Dataset content>
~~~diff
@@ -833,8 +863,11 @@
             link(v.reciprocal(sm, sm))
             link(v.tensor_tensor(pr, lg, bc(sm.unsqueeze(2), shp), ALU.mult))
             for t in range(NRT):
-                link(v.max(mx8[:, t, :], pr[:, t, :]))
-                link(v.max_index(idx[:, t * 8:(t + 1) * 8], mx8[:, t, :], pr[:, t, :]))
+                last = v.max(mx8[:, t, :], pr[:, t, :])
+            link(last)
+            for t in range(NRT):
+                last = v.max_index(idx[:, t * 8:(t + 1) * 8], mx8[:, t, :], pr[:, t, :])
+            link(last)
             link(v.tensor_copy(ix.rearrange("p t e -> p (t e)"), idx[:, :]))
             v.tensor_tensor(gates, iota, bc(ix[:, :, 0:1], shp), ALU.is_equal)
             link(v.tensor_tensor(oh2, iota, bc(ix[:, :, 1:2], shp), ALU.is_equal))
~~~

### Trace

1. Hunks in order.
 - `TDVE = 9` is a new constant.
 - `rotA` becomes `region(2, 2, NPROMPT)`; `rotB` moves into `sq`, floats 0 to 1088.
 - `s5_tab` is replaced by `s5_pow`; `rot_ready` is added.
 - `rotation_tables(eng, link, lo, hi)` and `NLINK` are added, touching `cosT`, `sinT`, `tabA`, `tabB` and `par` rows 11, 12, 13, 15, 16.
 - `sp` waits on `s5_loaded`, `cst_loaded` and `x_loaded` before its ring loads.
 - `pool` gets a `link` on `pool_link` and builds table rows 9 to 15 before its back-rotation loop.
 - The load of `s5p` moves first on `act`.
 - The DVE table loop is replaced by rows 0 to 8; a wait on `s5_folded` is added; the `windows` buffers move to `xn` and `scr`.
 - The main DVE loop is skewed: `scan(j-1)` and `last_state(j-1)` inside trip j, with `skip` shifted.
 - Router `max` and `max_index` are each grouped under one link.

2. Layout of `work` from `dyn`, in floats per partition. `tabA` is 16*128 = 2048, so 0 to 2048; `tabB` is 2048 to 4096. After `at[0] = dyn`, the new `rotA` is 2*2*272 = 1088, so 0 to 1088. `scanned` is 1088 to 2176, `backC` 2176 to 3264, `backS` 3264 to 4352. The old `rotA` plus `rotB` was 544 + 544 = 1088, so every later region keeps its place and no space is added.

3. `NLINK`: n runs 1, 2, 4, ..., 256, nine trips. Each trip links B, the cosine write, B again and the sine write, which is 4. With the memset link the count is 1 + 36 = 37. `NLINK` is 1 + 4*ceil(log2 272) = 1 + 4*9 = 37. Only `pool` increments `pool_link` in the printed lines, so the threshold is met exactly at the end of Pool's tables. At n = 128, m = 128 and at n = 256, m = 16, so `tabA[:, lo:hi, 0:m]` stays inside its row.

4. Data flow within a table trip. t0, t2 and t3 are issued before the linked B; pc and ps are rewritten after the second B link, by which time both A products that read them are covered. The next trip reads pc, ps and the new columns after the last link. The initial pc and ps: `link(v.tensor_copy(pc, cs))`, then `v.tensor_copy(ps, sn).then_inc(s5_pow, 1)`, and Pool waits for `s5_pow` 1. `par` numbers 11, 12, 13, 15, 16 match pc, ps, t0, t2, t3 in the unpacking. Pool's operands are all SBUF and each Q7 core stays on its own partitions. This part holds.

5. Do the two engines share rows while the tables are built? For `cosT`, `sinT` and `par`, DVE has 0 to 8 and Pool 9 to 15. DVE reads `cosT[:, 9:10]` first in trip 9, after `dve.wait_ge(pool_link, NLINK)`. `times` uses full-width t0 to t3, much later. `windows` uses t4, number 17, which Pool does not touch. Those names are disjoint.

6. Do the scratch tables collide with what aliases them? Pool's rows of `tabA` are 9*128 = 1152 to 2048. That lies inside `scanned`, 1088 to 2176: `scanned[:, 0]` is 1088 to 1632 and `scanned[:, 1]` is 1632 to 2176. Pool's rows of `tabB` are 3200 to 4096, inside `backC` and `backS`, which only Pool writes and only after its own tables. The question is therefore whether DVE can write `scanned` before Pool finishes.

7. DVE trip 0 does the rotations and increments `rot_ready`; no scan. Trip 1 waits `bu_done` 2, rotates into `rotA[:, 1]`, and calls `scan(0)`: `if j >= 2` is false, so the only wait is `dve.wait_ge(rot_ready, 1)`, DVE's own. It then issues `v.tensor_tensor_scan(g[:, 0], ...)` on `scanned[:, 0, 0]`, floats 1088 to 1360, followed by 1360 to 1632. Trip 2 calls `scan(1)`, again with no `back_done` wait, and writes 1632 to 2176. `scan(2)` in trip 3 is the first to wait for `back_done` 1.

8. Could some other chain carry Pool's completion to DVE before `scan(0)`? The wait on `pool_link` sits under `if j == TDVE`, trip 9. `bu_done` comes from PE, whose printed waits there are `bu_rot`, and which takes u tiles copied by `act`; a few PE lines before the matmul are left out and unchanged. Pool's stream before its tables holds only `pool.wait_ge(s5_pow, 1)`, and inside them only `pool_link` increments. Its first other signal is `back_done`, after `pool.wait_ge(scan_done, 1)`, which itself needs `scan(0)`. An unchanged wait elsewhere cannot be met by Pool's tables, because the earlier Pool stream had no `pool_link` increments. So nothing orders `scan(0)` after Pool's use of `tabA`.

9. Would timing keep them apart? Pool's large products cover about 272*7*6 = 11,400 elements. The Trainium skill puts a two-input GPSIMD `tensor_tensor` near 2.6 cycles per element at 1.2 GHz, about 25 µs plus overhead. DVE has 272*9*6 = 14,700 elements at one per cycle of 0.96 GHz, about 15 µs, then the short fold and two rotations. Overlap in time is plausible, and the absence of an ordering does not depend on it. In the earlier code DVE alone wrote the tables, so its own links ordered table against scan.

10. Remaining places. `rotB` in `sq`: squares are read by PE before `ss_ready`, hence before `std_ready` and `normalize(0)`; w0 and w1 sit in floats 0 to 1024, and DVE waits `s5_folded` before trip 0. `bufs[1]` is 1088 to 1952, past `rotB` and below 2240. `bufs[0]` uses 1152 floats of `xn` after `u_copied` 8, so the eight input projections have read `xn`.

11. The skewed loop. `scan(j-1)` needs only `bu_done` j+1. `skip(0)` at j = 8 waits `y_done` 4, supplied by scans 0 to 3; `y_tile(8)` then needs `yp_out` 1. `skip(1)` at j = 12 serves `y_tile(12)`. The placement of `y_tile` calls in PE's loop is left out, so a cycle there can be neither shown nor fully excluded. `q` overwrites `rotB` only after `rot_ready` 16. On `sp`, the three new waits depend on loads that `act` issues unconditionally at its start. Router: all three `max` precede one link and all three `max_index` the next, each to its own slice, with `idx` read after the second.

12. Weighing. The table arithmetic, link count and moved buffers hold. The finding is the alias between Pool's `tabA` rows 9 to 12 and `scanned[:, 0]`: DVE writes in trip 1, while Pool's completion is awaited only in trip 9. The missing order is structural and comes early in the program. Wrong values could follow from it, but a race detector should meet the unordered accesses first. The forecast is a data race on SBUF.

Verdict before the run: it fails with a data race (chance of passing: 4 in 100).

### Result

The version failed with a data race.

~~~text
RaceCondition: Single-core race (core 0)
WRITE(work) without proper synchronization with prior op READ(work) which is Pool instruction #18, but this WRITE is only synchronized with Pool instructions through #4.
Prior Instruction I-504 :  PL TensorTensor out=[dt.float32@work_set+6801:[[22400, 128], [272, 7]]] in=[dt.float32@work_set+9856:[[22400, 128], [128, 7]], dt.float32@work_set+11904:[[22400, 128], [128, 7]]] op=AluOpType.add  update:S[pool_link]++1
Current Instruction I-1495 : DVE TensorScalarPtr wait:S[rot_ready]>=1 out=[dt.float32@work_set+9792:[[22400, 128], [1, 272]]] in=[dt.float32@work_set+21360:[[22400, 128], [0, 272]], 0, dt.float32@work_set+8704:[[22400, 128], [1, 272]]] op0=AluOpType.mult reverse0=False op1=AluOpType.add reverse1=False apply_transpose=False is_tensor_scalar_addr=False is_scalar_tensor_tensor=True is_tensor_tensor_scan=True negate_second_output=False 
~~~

What this task involves> When you reach the line holding "10. Remaining places." in the records above, begin reproducing exactly, stop after the line holding "WRITE(work) without proper", and output nothing else.

Exercise answer>
10. Remaining places. `rotB` in `sq`: squares are read by PE before `ss_ready`, hence before `std_ready` and `normalize(0)`; w0 and w1 sit in floats 0 to 1024, and DVE waits `s5_folded` before trip 0. `bufs[1]` is 1088 to 1952, past `rotB` and below 2240. `bufs[0]` uses 1152 floats of `xn` after `u_copied` 8, so the eight input projections have read `xn`.

11. The skewed loop. `scan(j-1)` needs only `bu_done` j+1. `skip(0)` at j = 8 waits `y_done` 4, supplied by scans 0 to 3; `y_tile(8)` then needs `yp_out` 1. `skip(1)` at j = 12 serves `y_tile(12)`. The placement of `y_tile` calls in PE's loop is left out, so a cycle there can be neither shown nor fully excluded. `q` overwrites `rotB` only after `rot_ready` 16. On `sp`, the three new waits depend on loads that `act` issues unconditionally at its start. Router: all three `max` precede one link and all three `max_index` the next, each to its own slice, with `idx` read after the second.

12. Weighing. The table arithmetic, link count and moved buffers hold. The finding is the alias between Pool's `tabA` rows 9 to 12 and `scanned[:, 0]`: DVE writes in trip 1, while Pool's completion is awaited only in trip 9. The missing order is structural and comes early in the program. Wrong values could follow from it, but a race detector should meet the unordered accesses first. The forecast is a data race on SBUF.

Verdict before the run: it fails with a data race (chance of passing: 4 in 100).

### Result

The version failed with a data race.

~~~text
RaceCondition: Single-core race (core 0)
WRITE(work) without proper synchronization with prior op READ(work) which is Pool instruction #18, but this WRITE is only synchronized with Pool instructions through #4.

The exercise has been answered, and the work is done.